* **HOW TO COMPLETE THIS TASK**: Your result should be every line of the records below that contains the word "while".

[Items from a data source]
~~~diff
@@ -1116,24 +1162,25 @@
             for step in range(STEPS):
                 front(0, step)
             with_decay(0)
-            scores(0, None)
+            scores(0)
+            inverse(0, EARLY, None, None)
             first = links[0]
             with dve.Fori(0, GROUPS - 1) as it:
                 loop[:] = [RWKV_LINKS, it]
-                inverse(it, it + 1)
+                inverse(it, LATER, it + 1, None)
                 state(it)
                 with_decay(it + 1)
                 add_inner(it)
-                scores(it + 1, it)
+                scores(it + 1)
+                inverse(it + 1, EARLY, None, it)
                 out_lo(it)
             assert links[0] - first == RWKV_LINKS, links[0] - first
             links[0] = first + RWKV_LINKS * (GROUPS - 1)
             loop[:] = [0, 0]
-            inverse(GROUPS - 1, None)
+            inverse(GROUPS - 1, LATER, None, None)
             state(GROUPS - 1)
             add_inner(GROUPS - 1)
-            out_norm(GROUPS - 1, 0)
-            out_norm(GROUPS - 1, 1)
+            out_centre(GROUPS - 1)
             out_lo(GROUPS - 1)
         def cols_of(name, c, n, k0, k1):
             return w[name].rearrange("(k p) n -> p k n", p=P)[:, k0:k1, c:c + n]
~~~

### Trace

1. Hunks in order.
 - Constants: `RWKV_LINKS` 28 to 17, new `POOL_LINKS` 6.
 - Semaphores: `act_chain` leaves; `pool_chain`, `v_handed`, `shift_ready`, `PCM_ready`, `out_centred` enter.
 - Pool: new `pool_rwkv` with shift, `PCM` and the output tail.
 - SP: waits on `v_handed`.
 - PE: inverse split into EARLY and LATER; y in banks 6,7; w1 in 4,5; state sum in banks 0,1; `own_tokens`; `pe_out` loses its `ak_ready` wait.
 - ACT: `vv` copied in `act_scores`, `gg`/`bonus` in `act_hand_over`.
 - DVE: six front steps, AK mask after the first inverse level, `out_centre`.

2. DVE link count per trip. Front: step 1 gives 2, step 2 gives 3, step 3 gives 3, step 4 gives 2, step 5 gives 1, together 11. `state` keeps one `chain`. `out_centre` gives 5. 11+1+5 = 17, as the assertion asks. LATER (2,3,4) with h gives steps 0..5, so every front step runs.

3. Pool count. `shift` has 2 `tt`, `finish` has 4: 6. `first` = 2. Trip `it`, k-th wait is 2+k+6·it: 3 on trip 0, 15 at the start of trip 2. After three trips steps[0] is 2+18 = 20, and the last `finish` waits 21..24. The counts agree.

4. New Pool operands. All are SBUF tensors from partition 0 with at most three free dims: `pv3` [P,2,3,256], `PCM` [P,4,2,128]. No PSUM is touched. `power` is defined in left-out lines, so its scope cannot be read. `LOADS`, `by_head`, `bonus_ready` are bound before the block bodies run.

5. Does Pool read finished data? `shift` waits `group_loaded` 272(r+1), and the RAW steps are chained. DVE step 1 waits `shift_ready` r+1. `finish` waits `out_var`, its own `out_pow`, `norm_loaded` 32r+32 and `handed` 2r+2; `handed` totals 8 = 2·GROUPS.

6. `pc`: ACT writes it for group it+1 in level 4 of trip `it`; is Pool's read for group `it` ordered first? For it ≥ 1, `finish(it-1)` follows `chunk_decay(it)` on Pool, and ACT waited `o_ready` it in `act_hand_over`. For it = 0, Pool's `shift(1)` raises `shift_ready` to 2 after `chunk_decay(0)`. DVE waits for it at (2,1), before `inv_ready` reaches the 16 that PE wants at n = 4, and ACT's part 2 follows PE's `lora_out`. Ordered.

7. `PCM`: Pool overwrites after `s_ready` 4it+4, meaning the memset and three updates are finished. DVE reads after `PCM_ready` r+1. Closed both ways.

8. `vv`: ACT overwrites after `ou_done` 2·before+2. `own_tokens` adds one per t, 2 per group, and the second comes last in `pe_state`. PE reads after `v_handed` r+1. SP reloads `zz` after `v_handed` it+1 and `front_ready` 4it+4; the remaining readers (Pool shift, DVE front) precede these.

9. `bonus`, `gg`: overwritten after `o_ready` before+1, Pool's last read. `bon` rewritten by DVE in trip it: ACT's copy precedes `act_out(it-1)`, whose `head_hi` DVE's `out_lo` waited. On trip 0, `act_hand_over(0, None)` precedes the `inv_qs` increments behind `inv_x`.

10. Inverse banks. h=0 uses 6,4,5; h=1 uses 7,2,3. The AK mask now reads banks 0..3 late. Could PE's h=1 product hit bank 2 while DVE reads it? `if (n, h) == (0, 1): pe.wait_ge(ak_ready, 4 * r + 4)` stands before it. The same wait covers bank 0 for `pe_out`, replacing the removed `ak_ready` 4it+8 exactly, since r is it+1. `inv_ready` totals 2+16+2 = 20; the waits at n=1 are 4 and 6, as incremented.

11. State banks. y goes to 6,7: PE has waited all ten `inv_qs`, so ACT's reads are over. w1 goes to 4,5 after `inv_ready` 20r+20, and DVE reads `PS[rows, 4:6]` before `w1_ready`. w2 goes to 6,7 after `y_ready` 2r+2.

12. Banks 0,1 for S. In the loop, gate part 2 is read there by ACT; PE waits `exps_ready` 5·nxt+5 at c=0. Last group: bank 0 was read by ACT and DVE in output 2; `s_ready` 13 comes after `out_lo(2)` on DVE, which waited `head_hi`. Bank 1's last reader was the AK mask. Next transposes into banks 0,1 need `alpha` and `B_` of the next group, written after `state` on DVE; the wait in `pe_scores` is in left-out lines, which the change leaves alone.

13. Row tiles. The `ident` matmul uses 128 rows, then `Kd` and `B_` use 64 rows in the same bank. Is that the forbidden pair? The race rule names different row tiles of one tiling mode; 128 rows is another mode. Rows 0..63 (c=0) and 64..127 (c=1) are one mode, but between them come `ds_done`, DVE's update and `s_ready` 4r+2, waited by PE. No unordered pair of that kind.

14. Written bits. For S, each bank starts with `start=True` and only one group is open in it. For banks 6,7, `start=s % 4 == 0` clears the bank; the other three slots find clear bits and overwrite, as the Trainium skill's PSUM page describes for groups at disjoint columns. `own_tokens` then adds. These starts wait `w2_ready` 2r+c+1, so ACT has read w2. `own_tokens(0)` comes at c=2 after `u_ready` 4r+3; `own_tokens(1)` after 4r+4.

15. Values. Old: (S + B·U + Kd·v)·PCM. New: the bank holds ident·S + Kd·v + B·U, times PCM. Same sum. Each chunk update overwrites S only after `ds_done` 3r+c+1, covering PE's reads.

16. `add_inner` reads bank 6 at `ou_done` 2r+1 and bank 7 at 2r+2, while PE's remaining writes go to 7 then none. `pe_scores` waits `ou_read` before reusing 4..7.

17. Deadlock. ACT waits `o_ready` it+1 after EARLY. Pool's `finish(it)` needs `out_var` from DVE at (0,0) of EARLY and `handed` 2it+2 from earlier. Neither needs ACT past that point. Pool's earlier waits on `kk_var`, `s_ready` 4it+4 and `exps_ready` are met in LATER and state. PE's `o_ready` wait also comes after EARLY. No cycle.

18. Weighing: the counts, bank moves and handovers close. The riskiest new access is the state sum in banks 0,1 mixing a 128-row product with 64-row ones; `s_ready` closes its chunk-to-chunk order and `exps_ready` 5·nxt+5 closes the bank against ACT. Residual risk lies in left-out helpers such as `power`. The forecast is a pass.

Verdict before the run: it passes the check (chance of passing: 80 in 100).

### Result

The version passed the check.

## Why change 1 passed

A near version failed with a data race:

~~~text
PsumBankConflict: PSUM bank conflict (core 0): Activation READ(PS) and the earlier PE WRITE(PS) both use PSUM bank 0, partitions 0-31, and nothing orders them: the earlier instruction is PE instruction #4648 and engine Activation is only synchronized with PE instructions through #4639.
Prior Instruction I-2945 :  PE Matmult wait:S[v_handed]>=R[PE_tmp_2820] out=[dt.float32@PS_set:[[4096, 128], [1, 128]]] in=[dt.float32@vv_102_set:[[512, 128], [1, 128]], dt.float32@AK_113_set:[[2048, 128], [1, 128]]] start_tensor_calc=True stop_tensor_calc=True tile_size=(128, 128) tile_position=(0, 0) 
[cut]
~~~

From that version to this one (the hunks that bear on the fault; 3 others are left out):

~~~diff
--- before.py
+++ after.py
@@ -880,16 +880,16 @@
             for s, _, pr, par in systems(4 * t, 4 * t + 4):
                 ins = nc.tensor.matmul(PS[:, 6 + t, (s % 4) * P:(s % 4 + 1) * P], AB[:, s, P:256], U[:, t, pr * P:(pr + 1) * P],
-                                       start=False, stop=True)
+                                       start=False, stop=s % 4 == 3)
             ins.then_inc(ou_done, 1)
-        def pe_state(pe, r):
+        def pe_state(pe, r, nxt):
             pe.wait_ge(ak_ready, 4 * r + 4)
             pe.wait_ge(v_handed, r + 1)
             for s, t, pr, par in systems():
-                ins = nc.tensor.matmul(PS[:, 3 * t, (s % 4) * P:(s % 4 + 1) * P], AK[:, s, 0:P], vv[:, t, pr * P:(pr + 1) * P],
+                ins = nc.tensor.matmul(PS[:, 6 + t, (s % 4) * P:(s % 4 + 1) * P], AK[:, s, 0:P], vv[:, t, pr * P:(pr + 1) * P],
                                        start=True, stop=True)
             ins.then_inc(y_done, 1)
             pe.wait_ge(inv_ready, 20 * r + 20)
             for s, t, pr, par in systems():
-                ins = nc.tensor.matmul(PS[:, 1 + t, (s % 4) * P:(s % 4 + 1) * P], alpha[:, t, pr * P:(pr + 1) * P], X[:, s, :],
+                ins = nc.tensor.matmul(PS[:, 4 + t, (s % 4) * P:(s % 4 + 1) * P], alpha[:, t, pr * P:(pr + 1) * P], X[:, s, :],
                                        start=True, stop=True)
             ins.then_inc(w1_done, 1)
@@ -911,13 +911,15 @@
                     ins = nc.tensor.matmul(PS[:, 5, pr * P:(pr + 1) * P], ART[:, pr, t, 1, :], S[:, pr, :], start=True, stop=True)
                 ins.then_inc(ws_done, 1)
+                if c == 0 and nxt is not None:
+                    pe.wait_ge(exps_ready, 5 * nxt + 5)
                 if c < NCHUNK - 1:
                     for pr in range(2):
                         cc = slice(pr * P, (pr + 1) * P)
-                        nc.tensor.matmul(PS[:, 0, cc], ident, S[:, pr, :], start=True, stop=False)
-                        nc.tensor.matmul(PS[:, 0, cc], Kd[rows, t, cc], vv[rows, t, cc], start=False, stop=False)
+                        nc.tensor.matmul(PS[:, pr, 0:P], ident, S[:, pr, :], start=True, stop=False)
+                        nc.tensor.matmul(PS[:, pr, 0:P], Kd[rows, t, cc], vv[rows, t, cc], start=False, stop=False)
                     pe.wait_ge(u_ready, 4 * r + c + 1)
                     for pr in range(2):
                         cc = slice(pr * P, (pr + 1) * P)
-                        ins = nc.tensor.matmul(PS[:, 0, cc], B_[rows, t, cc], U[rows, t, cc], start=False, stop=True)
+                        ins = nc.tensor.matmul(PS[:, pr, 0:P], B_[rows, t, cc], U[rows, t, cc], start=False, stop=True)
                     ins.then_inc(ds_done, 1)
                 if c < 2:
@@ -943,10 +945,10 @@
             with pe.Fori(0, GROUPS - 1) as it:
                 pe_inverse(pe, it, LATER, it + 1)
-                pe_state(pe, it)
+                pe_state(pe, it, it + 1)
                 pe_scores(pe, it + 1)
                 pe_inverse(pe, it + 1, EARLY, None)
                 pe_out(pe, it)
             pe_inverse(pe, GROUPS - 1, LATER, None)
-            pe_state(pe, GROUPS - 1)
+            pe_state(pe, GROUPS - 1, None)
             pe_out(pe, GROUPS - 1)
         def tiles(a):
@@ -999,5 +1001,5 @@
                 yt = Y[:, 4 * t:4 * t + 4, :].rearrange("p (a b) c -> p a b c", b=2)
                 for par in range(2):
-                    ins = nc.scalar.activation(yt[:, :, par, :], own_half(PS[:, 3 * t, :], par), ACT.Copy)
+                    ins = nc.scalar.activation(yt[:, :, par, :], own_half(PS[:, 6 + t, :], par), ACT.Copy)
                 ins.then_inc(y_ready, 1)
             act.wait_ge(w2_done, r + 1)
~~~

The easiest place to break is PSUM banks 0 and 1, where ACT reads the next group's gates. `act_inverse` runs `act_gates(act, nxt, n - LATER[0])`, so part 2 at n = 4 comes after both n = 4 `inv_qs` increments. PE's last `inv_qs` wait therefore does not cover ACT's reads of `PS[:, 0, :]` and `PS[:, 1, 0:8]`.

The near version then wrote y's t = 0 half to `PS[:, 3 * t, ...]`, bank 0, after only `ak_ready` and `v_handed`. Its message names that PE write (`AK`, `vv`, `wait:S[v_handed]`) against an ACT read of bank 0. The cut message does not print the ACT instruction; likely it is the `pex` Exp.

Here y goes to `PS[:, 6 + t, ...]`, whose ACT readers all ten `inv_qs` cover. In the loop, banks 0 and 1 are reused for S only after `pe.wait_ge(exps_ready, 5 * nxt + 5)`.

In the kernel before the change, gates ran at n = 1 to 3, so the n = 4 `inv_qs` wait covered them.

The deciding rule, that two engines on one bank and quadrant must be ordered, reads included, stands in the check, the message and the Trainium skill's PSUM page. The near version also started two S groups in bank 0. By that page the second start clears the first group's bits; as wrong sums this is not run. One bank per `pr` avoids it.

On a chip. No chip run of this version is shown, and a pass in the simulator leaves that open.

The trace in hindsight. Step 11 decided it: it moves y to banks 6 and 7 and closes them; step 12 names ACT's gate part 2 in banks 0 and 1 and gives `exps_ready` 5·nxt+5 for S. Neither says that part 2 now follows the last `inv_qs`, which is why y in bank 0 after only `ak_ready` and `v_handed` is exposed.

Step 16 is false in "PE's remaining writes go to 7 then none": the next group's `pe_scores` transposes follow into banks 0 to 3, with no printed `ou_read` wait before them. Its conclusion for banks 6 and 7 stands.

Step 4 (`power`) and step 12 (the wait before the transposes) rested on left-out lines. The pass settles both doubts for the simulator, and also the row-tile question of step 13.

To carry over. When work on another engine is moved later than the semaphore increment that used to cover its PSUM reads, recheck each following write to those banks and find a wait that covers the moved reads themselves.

* **WRITTEN SOLUTION**:
10. Inverse banks. h=0 uses 6,4,5; h=1 uses 7,2,3. The AK mask now reads banks 0..3 late. Could PE's h=1 product hit bank 2 while DVE reads it? `if (n, h) == (0, 1): pe.wait_ge(ak_ready, 4 * r + 4)` stands before it. The same wait covers bank 0 for `pe_out`, replacing the removed `ak_ready` 4it+8 exactly, since r is it+1. `inv_ready` totals 2+16+2 = 20; the waits at n=1 are 4 and 6, as incremented.
16. `add_inner` reads bank 6 at `ou_done` 2r+1 and bank 7 at 2r+2, while PE's remaining writes go to 7 then none. `pe_scores` waits `ou_read` before reusing 4..7.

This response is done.